Problem details. Copy all lines holding the word "inputs" from the entries.

Given data.
--

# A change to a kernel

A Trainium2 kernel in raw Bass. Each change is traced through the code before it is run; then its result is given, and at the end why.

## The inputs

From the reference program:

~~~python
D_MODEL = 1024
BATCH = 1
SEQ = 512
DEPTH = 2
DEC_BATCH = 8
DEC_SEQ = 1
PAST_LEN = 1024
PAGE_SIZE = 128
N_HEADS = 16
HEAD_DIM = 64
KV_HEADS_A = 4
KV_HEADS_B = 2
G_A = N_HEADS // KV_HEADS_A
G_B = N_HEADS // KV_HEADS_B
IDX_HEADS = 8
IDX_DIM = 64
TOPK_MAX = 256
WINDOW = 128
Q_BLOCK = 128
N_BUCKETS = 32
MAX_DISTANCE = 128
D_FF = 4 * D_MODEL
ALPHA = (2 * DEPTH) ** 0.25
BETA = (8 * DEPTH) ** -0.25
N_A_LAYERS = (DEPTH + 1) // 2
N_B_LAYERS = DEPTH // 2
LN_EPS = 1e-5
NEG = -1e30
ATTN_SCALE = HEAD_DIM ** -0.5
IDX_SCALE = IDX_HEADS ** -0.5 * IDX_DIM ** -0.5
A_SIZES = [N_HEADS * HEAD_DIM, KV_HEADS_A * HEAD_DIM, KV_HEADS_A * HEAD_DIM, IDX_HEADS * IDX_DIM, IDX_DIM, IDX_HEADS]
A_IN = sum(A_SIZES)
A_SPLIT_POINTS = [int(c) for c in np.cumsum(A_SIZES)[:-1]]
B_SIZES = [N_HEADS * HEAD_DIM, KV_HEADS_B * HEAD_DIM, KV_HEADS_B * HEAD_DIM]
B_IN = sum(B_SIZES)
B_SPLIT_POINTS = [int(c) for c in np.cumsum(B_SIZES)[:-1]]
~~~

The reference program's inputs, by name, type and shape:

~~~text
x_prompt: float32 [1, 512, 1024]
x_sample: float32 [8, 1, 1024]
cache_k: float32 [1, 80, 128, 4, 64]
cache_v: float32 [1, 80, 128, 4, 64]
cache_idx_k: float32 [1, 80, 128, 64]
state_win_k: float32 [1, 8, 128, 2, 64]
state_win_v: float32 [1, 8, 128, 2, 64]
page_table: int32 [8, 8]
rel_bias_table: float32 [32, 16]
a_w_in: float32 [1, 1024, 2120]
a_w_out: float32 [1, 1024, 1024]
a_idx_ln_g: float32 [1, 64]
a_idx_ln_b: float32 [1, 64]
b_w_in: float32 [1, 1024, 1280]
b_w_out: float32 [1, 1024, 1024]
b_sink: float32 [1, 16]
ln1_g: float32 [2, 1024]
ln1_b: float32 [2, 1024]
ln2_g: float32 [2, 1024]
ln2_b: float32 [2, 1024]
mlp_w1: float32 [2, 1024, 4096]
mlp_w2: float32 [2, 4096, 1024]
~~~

--

Completed exercise.
## The inputs
The reference program's inputs, by name, type and shape:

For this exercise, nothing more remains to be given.